Task directions
In the listing below, find the line with "12. Weighing. Generators, flags, matmul" and the line with "DeadlockException: Deadlock detected!". Repeat those two lines and all lines between them exactly.

Record excerpts
>>

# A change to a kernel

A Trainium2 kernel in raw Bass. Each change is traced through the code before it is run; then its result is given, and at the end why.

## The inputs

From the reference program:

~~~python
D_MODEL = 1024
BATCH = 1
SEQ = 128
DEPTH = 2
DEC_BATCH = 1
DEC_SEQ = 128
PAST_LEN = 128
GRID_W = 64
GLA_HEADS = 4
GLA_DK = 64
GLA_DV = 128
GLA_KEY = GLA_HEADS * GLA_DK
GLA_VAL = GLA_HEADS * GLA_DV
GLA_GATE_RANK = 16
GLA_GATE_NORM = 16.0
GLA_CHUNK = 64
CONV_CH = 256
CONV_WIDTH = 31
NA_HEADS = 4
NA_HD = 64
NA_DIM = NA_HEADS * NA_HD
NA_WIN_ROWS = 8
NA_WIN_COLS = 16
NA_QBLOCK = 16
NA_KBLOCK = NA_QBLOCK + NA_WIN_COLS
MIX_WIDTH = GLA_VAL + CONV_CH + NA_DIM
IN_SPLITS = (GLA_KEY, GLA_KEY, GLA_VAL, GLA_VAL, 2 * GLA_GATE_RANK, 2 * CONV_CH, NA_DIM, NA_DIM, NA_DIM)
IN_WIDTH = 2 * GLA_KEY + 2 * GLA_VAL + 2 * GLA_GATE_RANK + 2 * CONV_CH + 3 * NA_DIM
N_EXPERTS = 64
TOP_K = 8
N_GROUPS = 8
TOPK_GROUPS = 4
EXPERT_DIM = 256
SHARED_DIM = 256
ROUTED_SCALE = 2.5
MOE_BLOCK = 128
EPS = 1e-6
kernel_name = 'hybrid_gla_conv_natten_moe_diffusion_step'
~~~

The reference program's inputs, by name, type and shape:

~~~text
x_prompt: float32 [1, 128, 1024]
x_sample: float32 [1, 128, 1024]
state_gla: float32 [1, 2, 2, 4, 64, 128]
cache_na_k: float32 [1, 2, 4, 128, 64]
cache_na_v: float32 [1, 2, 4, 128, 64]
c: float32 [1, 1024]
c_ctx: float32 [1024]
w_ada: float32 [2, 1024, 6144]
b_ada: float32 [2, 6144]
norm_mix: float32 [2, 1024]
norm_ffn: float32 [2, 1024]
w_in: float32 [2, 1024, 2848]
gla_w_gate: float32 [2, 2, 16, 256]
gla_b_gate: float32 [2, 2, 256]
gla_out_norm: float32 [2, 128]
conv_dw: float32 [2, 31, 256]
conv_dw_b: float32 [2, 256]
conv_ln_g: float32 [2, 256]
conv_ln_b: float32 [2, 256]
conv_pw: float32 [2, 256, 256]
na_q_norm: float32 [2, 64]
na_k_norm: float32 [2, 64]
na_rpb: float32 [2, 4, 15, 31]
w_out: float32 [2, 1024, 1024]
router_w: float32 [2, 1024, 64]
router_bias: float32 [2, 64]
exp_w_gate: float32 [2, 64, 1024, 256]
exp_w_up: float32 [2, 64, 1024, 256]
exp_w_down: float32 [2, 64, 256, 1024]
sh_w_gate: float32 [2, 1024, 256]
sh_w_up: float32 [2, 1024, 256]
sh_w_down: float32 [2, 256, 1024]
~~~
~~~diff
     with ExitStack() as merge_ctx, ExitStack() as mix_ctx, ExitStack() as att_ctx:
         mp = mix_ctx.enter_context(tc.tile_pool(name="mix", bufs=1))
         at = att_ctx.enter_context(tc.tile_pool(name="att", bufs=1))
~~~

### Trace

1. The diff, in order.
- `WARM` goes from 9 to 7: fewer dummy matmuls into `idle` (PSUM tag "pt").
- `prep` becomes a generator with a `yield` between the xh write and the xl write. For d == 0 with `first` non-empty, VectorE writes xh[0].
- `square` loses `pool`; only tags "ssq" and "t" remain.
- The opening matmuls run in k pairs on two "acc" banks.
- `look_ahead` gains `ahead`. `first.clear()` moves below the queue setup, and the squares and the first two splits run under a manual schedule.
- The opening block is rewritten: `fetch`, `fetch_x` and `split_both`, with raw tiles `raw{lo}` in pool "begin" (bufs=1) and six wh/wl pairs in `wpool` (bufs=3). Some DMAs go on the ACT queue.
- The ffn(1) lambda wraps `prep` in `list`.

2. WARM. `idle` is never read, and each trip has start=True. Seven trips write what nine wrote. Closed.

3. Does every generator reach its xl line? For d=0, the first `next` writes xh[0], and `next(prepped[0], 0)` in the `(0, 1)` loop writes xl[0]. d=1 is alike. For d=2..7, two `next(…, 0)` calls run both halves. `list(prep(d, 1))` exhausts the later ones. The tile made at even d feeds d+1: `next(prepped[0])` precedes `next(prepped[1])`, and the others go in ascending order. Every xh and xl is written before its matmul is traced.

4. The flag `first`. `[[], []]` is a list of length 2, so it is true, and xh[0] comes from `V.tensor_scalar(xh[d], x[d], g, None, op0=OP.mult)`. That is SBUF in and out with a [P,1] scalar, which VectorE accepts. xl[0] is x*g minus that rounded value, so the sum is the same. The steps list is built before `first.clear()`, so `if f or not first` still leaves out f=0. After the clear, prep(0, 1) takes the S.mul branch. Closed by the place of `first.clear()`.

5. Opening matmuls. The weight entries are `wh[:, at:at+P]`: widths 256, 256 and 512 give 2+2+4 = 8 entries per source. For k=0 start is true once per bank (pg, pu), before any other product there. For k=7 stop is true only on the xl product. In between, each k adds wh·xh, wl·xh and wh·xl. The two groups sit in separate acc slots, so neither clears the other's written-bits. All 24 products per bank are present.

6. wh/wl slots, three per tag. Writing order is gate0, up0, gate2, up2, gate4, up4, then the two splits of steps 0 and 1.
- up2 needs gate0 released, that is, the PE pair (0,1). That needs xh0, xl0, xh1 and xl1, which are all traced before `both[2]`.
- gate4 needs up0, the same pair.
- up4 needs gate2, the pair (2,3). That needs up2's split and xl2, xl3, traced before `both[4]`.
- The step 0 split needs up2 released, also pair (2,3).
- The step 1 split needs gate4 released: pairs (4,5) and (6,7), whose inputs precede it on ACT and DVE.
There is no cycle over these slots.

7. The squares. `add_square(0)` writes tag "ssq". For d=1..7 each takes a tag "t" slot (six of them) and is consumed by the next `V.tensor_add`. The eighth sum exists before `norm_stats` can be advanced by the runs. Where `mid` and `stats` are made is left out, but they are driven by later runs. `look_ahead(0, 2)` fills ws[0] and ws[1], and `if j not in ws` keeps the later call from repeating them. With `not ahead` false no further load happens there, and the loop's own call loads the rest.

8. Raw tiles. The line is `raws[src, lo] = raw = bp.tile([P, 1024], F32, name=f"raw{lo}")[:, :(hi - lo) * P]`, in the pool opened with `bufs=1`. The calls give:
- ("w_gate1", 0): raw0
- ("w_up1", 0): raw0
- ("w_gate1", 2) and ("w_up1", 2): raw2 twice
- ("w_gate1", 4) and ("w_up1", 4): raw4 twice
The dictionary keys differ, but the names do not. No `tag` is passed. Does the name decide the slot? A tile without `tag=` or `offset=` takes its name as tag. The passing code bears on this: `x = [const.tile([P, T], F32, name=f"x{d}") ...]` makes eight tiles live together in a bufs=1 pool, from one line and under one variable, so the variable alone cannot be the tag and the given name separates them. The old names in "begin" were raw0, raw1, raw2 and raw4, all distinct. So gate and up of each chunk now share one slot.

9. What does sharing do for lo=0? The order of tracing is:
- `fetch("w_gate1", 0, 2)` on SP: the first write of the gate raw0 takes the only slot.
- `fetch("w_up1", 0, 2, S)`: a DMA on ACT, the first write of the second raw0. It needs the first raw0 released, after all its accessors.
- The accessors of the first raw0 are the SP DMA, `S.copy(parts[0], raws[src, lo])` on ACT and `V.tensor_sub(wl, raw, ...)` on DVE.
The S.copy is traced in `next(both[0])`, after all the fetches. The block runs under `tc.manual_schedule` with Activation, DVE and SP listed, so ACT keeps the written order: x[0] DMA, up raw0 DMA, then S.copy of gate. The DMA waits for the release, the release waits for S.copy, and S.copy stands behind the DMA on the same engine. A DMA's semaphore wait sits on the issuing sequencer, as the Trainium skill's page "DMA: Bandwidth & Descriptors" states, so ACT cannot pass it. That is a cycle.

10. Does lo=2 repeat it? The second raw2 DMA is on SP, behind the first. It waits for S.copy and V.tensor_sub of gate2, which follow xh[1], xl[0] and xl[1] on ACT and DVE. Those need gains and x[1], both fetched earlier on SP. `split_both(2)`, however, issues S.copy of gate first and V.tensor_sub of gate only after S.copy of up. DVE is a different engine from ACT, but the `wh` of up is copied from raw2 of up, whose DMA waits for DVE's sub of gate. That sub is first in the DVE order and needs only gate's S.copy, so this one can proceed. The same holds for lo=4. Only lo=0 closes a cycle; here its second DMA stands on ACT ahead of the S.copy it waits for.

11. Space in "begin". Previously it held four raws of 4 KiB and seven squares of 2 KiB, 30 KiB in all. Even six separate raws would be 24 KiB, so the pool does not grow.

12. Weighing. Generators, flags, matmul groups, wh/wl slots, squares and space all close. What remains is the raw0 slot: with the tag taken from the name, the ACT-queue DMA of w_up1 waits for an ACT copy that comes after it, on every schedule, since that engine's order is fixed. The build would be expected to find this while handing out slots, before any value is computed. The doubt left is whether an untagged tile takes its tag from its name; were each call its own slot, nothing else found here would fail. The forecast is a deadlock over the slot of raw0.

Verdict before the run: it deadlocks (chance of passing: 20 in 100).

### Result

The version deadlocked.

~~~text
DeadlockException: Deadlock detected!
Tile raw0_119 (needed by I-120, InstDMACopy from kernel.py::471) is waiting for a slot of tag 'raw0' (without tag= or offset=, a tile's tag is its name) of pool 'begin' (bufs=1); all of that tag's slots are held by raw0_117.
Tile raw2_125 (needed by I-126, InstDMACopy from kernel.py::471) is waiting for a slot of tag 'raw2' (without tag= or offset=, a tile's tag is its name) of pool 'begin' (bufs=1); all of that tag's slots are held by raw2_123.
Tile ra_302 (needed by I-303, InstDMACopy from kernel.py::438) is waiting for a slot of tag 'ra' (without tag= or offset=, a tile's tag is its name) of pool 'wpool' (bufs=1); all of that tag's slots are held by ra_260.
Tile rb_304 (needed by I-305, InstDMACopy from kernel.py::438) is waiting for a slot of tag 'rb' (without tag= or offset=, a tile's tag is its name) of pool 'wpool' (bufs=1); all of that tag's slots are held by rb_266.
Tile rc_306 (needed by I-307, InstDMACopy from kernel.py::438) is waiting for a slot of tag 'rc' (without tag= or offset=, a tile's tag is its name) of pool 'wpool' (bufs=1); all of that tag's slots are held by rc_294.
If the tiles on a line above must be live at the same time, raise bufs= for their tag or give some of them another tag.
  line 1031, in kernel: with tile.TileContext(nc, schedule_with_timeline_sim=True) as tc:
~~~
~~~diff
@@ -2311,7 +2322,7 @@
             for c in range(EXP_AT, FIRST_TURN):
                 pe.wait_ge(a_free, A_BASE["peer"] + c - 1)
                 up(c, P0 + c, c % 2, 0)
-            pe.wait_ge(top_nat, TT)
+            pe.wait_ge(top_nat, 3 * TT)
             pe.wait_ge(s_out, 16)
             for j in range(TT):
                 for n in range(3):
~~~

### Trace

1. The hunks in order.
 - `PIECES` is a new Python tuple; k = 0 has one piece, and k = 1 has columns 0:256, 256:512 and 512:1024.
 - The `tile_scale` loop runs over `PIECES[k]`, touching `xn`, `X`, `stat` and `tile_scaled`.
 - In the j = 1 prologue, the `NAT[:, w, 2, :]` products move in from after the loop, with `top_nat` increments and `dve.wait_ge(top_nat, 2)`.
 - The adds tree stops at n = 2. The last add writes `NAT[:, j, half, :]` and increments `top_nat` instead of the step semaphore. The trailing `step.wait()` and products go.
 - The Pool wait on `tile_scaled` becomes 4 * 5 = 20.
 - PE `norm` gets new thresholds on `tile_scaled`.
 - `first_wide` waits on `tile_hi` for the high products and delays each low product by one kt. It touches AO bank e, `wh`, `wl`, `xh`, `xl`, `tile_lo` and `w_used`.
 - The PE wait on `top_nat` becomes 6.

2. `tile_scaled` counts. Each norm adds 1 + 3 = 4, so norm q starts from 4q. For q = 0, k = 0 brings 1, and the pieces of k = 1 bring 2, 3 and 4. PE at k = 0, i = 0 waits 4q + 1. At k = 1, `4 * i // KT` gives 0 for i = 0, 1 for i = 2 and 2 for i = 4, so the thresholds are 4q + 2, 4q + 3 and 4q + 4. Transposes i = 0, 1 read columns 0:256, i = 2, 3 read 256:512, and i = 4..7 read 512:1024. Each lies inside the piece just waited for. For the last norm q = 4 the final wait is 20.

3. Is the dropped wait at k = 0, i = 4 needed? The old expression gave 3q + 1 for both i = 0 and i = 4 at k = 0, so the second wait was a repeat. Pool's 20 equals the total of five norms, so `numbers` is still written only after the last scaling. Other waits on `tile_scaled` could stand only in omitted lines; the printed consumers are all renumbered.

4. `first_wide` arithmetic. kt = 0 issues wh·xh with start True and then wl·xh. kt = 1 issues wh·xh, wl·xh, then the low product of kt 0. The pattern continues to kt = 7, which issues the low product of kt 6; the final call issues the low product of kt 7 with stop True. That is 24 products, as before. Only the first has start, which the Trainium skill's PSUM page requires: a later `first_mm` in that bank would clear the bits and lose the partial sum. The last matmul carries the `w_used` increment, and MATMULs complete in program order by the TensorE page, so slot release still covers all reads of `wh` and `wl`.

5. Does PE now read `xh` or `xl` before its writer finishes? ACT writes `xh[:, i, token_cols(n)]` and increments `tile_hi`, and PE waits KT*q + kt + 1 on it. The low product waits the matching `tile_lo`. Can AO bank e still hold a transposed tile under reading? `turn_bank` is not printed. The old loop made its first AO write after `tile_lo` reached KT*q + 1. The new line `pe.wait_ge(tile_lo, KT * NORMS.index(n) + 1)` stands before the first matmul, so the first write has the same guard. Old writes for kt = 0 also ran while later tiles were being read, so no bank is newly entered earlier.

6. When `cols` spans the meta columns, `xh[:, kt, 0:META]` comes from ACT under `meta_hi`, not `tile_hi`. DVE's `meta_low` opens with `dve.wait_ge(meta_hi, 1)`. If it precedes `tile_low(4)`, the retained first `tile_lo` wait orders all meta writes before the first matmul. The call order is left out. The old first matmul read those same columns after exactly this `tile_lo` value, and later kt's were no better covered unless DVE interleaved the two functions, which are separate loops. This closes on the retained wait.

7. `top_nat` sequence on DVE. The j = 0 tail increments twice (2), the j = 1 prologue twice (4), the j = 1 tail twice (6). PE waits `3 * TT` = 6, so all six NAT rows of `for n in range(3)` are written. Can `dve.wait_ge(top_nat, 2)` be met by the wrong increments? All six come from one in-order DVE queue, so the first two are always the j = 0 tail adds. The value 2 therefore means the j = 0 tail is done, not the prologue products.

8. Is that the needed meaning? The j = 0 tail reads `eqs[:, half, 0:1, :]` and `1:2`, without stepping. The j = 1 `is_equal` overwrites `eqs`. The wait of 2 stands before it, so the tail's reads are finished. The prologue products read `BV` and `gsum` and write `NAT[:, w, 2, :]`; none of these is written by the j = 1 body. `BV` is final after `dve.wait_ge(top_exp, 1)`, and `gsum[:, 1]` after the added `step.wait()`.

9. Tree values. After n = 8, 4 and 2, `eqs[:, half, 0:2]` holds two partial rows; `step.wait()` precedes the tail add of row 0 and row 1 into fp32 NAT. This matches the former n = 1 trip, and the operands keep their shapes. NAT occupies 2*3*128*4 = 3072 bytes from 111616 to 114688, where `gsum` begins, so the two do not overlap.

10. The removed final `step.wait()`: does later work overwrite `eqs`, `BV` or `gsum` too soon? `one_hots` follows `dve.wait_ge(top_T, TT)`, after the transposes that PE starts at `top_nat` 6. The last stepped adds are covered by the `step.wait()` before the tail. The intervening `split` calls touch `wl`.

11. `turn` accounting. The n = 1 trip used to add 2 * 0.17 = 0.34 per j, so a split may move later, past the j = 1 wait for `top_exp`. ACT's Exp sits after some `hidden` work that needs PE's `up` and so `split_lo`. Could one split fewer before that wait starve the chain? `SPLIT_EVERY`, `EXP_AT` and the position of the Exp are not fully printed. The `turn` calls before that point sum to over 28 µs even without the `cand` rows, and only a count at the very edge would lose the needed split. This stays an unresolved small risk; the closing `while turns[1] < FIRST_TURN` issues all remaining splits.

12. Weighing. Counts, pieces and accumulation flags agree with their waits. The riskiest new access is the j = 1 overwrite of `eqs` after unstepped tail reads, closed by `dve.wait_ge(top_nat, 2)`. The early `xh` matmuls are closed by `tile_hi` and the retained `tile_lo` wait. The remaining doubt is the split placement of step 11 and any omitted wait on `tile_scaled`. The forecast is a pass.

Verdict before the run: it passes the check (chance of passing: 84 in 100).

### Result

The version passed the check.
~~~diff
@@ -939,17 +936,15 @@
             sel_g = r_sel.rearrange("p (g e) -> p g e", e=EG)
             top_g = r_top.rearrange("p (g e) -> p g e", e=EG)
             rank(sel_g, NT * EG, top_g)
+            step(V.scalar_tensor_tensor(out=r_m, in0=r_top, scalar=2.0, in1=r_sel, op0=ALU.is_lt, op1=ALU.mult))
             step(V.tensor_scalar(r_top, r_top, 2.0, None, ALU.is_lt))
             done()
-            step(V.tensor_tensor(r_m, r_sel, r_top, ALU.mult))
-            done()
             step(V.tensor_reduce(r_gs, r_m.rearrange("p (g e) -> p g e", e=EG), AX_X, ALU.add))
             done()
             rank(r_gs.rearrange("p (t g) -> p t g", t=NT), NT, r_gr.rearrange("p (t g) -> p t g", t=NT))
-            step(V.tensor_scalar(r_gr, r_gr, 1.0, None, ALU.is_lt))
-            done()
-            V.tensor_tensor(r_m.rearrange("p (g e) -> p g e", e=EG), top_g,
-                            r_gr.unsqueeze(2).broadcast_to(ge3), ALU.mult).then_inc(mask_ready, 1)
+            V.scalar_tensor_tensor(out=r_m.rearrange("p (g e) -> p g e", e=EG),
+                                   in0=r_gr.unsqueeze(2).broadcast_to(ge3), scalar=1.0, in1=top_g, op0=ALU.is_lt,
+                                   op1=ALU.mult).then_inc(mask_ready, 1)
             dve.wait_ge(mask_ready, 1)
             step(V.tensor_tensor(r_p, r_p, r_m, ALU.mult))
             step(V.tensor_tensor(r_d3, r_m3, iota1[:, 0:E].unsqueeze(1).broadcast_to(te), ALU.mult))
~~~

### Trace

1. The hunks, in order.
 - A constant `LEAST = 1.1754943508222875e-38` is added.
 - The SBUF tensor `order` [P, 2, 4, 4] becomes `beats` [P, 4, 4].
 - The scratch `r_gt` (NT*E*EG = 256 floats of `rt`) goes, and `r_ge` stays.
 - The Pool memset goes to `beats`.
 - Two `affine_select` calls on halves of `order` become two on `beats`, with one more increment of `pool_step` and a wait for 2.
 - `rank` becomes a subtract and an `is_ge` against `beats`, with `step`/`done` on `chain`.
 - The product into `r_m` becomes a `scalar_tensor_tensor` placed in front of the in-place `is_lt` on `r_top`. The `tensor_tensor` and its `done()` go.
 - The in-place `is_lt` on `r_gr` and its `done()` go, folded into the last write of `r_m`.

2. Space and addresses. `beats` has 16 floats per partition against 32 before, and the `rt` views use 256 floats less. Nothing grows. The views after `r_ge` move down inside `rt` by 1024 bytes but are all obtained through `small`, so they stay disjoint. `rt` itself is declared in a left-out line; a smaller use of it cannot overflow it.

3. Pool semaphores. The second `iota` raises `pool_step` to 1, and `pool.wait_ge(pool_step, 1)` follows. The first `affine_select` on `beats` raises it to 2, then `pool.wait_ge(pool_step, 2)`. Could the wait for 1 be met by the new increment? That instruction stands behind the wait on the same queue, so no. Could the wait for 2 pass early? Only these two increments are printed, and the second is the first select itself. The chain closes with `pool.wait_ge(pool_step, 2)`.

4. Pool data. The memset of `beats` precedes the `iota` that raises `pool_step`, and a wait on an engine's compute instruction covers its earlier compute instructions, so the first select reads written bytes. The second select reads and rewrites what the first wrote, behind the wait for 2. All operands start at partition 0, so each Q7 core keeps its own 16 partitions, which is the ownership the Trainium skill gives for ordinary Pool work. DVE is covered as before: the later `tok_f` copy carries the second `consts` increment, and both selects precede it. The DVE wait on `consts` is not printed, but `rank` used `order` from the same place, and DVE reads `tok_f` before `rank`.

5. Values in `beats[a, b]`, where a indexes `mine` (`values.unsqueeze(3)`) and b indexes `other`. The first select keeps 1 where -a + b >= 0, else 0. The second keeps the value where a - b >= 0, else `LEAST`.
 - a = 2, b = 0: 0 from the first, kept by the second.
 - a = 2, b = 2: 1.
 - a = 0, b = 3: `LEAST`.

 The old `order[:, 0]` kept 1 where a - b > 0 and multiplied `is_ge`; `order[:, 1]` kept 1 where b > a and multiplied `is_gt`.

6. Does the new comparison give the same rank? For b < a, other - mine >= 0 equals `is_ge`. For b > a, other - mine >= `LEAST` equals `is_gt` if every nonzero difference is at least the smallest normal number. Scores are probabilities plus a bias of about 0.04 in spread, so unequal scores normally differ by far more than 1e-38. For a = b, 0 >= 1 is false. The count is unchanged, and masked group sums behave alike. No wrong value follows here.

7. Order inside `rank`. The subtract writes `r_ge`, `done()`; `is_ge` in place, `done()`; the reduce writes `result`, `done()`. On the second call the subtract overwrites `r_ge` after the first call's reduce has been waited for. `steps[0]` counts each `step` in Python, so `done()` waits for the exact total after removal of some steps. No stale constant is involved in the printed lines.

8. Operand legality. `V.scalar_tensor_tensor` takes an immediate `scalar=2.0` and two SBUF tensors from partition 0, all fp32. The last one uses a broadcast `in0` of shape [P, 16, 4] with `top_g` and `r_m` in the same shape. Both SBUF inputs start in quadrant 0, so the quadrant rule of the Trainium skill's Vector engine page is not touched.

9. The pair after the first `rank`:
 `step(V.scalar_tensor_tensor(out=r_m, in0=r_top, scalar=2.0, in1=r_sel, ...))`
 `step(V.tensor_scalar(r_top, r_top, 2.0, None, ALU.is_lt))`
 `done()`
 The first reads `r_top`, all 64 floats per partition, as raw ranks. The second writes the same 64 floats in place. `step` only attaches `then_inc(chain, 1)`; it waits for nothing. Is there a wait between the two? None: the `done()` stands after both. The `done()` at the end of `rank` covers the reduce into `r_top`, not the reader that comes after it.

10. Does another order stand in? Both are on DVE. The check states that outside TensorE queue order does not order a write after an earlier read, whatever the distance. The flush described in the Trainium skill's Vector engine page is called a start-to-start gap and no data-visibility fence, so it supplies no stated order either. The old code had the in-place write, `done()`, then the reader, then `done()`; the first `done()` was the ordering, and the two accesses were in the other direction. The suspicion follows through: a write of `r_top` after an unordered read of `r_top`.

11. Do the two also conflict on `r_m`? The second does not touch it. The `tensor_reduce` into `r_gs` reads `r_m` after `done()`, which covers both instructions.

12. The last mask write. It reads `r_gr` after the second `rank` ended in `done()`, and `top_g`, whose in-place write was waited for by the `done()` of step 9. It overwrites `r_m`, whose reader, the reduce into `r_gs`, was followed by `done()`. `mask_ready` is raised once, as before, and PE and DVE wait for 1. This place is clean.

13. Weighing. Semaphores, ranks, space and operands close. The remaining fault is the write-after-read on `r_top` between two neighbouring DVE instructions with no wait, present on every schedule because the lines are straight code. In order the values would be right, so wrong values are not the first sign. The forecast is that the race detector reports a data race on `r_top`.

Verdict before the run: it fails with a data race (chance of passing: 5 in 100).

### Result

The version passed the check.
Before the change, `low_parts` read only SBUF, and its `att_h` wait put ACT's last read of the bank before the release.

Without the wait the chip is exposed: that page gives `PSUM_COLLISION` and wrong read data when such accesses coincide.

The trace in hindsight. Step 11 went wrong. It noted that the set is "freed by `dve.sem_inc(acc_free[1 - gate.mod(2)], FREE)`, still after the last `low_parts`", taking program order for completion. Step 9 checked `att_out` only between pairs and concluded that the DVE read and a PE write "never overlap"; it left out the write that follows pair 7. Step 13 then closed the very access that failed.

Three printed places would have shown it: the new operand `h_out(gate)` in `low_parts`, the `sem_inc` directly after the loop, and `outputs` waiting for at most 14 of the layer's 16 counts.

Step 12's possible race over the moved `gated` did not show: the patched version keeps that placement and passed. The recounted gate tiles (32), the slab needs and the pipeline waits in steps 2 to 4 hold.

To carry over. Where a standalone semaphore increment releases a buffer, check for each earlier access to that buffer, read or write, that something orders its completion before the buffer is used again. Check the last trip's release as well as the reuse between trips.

<<

Answer for the task
12. Weighing. Generators, flags, matmul groups, wh/wl slots, squares and space all close. What remains is the raw0 slot: with the tag taken from the name, the ACT-queue DMA of w_up1 waits for an ACT copy that comes after it, on every schedule, since that engine's order is fixed. The build would be expected to find this while handing out slots, before any value is computed. The doubt left is whether an untagged tile takes its tag from its name; were each call its own slot, nothing else found here would fail. The forecast is a deadlock over the slot of raw0.

Verdict before the run: it deadlocks (chance of passing: 20 in 100).

### Result

The version deadlocked.

~~~text
DeadlockException: Deadlock detected!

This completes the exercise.